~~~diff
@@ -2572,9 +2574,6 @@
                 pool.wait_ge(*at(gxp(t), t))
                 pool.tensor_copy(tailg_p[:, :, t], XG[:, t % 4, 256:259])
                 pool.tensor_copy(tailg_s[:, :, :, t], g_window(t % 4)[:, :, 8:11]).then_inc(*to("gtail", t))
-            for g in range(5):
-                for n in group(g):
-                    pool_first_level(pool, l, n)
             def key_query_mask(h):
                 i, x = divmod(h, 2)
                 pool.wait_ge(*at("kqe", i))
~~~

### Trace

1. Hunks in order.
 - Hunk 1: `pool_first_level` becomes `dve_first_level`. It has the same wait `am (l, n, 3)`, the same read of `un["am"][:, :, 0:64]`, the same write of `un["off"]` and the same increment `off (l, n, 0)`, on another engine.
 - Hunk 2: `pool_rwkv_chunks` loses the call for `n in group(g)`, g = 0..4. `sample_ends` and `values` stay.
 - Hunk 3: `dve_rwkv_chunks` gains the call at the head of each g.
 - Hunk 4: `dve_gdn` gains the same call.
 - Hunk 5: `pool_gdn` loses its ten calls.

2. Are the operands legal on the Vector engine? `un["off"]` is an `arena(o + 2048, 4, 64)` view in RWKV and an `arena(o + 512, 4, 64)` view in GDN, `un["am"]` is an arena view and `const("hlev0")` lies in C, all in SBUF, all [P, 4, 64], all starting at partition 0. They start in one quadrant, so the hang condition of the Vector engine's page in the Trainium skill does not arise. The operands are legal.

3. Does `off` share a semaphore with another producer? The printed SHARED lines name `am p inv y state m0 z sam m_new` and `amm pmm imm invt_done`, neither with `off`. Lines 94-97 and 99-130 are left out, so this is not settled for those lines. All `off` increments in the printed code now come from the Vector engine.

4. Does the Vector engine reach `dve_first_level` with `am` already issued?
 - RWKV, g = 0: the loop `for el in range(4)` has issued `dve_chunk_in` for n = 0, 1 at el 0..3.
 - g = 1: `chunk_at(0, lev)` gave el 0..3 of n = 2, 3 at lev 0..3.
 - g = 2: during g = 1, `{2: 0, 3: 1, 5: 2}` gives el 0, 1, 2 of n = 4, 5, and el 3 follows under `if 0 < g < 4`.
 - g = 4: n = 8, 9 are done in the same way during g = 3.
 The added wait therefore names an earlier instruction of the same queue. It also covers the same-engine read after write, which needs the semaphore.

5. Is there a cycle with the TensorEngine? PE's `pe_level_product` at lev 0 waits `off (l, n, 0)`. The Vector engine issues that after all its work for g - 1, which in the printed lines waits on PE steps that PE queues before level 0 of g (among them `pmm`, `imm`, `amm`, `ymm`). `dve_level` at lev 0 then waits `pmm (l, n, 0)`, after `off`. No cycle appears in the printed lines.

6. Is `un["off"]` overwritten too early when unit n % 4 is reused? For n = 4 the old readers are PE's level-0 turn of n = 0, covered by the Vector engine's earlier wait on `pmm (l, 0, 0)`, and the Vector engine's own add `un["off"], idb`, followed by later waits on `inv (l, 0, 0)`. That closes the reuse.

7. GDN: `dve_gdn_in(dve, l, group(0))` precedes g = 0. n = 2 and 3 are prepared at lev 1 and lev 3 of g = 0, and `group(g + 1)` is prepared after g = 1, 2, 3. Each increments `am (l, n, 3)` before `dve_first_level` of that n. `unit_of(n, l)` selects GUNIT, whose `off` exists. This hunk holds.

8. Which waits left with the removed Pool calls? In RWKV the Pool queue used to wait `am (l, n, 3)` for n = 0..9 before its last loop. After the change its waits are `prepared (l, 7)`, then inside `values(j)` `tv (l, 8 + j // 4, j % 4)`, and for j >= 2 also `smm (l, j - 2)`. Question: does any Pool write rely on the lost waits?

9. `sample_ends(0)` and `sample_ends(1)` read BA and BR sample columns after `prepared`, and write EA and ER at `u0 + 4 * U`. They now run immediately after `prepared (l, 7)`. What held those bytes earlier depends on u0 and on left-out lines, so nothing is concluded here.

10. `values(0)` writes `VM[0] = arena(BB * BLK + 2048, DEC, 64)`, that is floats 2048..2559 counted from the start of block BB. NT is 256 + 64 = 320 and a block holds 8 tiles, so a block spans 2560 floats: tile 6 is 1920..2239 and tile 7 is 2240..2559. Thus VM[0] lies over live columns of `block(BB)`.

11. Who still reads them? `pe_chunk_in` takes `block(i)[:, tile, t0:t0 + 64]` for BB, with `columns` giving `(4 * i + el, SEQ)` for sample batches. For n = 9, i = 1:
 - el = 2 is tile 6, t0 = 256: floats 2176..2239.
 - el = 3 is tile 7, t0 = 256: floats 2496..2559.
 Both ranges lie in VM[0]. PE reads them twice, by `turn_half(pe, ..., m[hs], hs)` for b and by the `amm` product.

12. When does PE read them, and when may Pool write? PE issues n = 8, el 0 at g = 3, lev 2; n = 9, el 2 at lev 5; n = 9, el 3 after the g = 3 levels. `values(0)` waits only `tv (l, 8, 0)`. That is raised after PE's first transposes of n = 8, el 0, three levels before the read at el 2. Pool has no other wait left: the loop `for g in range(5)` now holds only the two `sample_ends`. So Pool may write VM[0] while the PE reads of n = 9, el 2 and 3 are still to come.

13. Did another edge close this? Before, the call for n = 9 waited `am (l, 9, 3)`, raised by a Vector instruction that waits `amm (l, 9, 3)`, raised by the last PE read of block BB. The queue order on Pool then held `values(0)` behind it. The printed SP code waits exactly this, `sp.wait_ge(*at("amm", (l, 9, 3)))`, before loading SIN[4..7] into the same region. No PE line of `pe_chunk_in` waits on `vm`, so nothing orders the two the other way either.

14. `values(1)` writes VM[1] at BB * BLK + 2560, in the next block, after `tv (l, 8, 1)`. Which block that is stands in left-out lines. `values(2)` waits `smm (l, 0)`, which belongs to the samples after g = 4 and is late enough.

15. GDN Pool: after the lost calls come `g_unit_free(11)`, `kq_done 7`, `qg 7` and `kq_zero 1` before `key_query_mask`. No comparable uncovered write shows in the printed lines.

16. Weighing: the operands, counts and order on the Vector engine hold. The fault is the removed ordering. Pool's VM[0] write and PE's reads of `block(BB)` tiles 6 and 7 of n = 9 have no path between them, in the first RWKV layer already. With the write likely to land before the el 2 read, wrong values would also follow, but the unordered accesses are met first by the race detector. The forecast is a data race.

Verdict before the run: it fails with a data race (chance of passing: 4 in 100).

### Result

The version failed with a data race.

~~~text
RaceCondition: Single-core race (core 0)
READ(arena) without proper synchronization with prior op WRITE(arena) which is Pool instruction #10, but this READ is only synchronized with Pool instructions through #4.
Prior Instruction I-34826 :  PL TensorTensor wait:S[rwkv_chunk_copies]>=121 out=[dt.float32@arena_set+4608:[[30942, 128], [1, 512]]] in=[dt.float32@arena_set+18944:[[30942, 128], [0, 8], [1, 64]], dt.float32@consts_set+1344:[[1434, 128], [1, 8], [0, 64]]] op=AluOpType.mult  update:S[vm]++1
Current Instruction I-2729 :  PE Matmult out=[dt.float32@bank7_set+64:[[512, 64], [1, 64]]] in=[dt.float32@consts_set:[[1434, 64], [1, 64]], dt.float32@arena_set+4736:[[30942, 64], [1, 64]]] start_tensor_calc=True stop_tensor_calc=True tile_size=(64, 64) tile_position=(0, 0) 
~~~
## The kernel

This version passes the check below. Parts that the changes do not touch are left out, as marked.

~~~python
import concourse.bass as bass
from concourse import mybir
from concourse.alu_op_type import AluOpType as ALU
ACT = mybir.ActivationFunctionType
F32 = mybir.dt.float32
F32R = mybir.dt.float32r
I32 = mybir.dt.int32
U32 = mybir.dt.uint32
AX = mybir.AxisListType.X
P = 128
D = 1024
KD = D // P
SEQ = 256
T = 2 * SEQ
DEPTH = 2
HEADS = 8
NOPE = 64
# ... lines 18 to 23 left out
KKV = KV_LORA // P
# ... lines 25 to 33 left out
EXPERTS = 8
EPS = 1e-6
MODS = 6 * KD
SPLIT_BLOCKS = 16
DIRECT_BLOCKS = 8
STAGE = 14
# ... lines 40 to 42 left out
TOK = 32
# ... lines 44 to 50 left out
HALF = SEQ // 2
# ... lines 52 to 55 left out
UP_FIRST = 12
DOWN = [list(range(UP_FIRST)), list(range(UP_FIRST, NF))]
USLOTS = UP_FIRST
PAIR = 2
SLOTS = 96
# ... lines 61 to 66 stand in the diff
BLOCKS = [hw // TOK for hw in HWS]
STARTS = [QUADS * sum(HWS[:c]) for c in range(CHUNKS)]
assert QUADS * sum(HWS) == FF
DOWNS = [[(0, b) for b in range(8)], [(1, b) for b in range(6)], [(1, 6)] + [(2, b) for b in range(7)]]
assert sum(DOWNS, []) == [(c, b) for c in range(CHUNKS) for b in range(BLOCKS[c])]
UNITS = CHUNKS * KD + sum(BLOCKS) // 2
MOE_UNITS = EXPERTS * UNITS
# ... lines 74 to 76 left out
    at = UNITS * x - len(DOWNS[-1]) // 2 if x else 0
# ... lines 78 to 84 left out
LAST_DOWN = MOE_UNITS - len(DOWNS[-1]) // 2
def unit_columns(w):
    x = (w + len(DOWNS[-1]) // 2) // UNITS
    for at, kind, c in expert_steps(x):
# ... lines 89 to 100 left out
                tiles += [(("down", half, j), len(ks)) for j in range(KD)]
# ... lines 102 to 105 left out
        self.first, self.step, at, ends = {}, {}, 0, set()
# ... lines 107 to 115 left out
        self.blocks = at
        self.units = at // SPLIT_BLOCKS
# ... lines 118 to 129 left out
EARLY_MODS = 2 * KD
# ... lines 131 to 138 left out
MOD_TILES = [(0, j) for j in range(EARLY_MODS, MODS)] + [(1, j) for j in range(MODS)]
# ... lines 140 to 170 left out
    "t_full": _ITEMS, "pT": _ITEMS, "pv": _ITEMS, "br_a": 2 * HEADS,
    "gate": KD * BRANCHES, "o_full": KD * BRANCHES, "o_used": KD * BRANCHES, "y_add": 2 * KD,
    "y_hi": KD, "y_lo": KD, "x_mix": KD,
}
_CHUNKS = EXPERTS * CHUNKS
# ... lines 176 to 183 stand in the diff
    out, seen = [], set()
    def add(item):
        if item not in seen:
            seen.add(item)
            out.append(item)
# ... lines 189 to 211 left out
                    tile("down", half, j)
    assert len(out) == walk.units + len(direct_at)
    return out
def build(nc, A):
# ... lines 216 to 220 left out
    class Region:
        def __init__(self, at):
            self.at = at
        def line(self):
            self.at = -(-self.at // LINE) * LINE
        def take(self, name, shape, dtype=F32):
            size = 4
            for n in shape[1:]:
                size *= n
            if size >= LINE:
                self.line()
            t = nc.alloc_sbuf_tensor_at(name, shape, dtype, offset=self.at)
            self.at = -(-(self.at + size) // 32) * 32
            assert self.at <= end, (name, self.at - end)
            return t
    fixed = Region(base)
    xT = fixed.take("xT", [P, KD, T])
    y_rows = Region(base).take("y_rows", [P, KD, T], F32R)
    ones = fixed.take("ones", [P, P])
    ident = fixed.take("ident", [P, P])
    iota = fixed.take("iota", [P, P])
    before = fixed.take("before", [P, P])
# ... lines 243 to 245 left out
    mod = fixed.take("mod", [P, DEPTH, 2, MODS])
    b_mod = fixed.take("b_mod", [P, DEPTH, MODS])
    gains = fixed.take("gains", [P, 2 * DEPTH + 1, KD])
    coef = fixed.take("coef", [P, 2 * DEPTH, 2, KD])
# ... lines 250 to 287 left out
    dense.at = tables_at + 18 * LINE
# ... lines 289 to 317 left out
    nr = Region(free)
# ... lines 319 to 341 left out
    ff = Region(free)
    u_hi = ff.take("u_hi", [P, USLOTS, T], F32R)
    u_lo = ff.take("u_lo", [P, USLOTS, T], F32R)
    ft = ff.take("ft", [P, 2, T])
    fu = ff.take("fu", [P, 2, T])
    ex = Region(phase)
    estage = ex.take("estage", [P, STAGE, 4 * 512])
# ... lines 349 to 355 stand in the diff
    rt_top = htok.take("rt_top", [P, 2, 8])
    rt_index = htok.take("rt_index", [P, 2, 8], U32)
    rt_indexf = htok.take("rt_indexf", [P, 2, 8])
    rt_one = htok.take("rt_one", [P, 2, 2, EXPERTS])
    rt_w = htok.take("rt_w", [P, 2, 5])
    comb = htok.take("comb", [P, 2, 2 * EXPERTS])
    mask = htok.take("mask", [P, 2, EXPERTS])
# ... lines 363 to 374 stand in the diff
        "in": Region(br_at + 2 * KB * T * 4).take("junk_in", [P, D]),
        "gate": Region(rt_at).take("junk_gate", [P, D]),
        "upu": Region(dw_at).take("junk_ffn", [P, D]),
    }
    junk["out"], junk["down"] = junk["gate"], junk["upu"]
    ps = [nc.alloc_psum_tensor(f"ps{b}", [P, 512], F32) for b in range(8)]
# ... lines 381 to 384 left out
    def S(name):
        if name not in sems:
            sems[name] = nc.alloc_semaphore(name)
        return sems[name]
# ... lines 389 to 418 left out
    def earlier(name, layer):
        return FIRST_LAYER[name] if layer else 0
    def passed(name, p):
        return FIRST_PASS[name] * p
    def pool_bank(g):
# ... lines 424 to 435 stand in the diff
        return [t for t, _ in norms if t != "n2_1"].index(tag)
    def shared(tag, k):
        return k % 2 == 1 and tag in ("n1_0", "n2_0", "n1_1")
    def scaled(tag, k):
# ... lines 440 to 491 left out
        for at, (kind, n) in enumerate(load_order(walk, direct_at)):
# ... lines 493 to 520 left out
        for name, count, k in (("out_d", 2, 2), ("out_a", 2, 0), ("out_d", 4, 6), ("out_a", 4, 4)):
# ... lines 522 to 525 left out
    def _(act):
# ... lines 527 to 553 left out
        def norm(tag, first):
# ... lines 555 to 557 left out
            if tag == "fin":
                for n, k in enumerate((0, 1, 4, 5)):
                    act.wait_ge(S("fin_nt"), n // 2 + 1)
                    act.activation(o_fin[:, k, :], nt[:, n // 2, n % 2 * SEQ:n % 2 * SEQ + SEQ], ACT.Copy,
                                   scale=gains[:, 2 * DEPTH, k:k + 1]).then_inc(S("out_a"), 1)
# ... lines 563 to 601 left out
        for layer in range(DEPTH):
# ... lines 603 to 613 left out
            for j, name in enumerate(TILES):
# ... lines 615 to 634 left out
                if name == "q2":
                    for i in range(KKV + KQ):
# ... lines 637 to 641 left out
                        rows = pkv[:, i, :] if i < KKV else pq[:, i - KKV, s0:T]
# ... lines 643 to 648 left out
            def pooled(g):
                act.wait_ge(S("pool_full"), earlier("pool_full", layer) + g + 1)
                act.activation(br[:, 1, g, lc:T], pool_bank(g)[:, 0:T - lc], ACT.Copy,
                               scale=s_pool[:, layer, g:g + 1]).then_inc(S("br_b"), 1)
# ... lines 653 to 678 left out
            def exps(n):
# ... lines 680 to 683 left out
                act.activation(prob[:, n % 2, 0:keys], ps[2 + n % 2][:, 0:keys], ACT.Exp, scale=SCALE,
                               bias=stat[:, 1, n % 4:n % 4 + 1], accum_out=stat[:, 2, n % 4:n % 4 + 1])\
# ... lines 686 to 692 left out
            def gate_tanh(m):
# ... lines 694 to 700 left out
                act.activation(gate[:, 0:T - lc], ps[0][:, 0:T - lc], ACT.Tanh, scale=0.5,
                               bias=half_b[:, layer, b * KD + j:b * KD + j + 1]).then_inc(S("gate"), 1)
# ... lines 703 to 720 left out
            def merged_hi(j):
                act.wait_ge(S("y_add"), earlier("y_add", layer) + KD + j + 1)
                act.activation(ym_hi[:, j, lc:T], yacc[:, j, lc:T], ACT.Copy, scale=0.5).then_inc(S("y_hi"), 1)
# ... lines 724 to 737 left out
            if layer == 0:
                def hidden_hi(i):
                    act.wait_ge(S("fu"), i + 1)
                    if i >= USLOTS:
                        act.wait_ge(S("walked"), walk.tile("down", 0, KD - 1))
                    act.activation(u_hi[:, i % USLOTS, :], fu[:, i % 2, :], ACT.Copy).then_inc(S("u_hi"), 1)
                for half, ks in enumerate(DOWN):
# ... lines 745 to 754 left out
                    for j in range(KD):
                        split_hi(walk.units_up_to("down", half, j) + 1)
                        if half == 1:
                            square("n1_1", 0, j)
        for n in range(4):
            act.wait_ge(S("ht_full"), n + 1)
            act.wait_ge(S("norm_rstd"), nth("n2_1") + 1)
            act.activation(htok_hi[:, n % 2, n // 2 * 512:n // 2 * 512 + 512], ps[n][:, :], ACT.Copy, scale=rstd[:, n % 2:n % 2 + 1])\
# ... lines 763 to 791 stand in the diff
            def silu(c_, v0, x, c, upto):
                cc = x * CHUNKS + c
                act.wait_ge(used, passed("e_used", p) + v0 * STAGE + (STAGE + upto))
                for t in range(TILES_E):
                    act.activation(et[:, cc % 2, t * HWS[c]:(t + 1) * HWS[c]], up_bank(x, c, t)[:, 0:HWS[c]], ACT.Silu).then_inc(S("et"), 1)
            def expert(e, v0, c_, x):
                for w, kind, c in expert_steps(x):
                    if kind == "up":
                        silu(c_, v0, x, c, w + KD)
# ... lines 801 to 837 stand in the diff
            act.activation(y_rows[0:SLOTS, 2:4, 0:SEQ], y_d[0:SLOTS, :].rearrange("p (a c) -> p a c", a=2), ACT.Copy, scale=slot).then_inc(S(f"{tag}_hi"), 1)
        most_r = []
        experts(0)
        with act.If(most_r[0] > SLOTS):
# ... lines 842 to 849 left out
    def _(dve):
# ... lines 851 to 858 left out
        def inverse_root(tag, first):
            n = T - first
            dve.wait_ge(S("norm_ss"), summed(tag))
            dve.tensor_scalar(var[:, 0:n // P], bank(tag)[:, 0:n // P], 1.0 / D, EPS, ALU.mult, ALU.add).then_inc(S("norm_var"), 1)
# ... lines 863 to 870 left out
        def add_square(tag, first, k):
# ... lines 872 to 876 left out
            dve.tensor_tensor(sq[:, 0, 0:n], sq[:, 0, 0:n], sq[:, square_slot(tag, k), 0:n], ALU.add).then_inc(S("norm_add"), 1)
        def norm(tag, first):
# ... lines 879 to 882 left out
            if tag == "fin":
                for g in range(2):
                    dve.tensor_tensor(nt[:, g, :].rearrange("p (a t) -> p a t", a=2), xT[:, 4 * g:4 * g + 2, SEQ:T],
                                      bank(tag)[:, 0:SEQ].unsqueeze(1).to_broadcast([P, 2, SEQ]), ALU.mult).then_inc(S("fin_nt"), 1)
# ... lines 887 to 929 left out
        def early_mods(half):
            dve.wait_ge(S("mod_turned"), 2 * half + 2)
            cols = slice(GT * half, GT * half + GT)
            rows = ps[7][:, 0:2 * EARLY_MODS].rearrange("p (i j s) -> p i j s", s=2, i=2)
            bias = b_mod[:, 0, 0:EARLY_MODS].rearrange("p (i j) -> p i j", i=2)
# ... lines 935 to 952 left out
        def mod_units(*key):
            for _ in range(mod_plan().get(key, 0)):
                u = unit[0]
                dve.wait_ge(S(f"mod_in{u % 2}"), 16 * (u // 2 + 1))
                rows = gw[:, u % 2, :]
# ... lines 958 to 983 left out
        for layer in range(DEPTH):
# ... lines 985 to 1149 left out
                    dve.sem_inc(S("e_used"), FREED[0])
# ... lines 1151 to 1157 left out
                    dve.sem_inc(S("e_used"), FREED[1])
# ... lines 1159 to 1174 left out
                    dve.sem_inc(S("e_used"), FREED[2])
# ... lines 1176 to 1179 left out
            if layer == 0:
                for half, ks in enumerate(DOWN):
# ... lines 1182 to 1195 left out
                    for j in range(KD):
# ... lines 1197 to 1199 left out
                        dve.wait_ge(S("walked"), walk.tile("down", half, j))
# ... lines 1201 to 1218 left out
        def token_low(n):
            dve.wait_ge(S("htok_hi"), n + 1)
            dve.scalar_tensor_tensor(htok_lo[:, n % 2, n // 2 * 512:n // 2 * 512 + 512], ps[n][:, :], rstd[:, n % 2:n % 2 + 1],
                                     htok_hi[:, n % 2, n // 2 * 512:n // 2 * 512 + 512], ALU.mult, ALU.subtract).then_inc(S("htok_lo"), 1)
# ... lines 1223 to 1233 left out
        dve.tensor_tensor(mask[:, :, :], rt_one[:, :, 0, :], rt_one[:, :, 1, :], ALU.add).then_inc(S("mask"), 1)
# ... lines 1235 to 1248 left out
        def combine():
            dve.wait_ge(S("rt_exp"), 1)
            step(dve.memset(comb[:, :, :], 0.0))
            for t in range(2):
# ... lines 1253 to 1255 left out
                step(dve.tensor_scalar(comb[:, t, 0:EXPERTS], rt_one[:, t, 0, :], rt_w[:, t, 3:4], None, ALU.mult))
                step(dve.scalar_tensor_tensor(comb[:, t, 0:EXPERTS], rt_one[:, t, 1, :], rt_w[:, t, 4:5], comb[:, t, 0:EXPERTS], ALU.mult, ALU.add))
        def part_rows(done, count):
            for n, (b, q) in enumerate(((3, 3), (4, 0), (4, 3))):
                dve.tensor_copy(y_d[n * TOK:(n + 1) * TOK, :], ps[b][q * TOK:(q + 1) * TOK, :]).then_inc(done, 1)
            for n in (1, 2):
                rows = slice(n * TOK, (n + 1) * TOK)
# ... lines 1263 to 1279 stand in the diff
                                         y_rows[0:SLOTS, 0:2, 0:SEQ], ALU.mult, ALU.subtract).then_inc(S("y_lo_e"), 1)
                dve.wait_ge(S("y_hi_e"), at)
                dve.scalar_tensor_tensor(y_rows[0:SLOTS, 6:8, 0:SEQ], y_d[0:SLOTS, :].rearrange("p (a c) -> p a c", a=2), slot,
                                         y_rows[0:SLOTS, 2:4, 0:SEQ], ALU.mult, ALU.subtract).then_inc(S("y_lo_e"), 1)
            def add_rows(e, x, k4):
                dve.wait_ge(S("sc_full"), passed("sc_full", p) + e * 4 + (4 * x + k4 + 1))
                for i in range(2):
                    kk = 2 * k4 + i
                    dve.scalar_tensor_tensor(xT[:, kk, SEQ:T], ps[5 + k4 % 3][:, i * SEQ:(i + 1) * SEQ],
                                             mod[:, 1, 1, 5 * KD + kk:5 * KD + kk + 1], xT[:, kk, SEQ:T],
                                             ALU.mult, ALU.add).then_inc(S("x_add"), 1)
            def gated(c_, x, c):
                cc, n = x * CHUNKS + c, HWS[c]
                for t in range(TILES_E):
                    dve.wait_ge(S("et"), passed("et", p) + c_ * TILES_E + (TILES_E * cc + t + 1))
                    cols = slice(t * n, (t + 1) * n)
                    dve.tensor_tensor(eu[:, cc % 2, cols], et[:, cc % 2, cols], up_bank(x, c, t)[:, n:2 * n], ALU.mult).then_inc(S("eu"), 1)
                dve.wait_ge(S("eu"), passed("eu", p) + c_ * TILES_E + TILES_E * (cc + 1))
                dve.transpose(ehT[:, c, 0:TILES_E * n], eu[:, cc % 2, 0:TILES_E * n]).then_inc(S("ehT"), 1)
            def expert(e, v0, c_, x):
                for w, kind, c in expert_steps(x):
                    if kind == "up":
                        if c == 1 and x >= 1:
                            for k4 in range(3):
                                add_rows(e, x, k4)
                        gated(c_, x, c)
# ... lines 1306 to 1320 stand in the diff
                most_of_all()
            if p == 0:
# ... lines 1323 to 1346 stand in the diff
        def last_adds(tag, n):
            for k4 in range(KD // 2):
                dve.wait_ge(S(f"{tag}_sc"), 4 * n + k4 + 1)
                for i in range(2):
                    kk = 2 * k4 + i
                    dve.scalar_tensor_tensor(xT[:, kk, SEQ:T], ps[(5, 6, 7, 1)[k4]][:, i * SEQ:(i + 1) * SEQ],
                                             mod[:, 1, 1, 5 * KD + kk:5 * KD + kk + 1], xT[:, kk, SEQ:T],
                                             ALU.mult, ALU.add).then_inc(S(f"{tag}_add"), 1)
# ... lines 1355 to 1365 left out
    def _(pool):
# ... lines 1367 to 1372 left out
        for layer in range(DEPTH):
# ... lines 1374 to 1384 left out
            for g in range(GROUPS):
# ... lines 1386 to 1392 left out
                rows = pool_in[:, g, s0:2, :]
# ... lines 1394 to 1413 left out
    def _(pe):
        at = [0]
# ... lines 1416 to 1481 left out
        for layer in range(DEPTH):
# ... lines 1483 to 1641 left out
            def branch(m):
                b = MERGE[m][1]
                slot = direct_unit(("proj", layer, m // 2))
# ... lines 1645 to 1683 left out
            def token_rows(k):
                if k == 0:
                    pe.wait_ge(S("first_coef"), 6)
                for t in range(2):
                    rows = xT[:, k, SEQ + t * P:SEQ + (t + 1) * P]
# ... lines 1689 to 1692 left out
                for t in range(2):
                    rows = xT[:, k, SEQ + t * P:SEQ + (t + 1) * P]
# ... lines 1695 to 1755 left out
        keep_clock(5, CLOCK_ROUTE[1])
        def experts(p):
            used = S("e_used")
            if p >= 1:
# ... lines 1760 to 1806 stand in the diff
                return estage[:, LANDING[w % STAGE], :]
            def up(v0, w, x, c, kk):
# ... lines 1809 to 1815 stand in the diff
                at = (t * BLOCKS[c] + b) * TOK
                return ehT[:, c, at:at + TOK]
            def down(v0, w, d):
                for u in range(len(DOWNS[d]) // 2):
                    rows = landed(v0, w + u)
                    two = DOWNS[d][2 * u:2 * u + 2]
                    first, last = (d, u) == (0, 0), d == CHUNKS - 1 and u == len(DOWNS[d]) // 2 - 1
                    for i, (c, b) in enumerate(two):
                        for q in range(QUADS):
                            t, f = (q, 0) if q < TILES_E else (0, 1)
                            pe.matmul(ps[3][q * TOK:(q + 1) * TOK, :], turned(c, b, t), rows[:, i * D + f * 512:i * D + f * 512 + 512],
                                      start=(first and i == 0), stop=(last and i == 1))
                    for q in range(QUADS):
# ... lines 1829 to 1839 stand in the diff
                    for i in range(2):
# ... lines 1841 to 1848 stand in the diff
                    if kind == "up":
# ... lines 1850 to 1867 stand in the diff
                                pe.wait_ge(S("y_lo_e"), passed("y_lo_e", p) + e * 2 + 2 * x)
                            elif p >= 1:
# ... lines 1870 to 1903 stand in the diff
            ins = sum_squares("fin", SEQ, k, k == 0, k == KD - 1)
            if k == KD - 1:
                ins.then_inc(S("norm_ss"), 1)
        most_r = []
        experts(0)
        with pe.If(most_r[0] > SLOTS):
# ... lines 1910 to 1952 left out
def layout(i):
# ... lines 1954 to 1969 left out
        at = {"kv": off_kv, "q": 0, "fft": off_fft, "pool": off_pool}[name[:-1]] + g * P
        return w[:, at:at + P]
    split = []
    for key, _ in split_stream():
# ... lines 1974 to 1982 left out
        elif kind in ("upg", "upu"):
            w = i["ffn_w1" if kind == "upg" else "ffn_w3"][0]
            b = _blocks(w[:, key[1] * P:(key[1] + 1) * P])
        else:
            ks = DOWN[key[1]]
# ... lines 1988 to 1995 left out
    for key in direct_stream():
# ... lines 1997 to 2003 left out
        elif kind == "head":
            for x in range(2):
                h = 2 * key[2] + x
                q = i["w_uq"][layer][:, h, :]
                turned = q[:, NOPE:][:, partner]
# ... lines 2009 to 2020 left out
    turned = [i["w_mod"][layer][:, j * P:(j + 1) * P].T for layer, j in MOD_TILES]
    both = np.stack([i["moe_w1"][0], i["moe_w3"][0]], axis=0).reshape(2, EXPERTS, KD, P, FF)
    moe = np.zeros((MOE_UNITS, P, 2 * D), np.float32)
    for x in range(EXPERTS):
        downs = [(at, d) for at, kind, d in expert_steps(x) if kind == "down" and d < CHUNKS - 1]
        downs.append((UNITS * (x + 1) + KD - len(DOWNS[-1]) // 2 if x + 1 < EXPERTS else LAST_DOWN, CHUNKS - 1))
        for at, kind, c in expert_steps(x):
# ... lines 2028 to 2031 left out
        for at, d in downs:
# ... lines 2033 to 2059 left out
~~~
——
WHAT THE EXERCISE ASKS
All lines of the material that contain the string "during" are to be copied.

ANSWER TO THIS EXERCISE
 - g = 2: during g = 1, `{2: 0, 3: 1, 5: 2}` gives el 0, 1, 2 of n = 4, 5, and el 3 follows under `if 0 < g < 4`.
 - g = 4: n = 8, 9 are done in the same way during g = 3.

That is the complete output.